> _What to produce_:
Answer with a bare number: the count of lines in the data below that contain the word "split".

(Records contained in a dataset)
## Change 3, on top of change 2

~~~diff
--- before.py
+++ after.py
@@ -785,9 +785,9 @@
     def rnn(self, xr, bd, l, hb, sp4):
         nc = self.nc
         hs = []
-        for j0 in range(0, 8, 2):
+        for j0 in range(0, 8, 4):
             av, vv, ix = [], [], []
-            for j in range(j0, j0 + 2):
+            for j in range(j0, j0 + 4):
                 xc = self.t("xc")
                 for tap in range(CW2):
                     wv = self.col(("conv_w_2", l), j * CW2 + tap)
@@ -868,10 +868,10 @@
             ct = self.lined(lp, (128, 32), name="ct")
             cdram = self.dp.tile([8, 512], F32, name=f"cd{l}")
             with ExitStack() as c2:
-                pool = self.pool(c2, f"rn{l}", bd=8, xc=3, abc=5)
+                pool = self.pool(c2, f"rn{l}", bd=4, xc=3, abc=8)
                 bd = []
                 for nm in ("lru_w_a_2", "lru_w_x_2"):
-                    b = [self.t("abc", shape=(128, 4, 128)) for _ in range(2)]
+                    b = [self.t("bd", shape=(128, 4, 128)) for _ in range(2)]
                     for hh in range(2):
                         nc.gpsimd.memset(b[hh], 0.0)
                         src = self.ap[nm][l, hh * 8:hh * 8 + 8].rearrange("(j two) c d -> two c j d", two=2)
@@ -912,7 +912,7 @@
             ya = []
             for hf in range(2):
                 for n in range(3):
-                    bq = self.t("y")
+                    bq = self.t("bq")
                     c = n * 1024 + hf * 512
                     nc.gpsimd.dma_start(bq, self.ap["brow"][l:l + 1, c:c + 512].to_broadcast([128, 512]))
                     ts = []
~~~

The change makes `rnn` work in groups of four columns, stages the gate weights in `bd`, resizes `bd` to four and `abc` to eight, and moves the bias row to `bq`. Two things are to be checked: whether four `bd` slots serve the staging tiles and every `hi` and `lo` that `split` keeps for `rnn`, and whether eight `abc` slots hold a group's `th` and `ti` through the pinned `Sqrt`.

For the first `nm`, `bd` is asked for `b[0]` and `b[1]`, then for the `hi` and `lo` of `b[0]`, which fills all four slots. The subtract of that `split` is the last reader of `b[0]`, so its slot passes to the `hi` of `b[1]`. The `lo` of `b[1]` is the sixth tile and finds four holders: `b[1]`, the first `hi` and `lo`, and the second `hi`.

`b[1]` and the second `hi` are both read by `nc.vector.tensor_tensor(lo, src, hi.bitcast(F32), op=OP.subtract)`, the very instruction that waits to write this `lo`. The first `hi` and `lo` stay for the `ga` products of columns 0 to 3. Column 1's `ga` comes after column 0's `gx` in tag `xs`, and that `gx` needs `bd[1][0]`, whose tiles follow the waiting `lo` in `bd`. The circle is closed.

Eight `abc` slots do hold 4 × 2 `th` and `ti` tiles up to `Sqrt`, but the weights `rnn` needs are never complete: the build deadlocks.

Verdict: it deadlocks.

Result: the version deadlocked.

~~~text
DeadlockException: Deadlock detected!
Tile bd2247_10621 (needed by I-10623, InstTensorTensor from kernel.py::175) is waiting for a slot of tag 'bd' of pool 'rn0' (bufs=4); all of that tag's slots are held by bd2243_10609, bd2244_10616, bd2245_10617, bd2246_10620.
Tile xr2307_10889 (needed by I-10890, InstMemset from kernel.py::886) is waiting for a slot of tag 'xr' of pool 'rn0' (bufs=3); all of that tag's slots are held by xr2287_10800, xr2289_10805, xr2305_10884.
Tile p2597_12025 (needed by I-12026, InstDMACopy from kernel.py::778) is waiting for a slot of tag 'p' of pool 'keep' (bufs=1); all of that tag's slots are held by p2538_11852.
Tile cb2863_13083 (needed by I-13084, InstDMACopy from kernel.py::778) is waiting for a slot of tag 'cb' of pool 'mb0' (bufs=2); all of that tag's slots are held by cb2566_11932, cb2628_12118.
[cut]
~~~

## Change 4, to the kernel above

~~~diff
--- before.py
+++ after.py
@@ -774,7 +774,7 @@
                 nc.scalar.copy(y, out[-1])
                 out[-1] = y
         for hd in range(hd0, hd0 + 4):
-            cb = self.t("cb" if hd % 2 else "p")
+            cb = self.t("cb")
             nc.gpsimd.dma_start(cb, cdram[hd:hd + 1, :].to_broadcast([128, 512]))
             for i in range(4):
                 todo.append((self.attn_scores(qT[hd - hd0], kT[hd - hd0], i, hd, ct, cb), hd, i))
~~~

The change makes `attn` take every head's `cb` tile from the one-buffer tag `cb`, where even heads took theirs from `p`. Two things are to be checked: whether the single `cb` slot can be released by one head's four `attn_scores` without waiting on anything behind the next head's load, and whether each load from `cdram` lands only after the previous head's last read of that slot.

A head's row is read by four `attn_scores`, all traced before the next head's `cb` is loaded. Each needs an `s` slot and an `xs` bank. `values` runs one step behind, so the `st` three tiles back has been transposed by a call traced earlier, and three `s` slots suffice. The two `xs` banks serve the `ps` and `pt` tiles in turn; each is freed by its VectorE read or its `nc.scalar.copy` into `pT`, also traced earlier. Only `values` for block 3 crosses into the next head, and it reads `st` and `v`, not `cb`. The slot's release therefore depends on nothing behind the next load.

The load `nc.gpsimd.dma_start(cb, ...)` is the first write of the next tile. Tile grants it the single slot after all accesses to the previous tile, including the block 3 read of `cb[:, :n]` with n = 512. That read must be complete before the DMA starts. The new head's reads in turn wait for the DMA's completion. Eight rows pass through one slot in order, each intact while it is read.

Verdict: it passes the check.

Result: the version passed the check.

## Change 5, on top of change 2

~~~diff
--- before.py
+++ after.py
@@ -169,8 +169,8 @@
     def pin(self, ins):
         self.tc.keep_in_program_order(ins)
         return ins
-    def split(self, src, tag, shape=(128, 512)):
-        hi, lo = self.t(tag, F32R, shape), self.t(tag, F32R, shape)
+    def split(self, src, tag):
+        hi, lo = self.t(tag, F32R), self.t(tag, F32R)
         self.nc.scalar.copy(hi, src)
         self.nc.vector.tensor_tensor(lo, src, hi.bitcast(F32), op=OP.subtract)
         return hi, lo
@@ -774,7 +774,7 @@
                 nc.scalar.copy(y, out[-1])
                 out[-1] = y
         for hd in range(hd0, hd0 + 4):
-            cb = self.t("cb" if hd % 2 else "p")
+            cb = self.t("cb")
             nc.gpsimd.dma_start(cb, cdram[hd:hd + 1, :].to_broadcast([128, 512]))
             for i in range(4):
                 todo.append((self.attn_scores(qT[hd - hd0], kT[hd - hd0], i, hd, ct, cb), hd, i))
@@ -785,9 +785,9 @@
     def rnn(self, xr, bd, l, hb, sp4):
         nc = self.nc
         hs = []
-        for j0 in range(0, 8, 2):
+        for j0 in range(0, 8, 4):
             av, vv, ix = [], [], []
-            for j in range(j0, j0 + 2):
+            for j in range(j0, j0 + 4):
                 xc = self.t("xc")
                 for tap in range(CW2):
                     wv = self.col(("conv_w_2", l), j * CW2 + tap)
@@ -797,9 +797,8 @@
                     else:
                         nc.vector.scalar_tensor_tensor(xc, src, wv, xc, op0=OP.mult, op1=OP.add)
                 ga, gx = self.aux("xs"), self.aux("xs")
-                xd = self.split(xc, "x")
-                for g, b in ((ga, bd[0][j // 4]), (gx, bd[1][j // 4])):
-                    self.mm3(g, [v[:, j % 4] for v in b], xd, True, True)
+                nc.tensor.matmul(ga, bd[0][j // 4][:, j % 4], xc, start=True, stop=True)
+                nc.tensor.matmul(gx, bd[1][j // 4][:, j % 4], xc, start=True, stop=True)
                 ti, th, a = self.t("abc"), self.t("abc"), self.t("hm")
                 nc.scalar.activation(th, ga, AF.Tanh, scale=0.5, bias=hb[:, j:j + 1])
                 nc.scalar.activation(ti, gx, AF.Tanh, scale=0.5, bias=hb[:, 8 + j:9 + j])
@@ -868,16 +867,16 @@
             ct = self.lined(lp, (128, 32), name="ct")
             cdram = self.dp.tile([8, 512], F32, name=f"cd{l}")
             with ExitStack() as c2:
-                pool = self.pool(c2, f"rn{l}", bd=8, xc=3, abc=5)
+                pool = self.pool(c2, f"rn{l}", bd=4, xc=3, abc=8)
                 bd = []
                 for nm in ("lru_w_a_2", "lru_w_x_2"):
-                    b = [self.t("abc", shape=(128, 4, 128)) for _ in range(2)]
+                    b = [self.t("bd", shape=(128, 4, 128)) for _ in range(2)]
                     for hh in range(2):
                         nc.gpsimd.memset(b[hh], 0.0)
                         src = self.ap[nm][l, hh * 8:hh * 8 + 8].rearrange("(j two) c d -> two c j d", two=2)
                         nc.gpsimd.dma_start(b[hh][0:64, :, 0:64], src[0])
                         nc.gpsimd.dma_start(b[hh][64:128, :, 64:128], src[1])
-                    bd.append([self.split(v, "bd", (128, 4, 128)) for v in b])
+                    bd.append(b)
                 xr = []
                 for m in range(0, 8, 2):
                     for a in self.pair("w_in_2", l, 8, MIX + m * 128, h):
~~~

> _Written response_:
6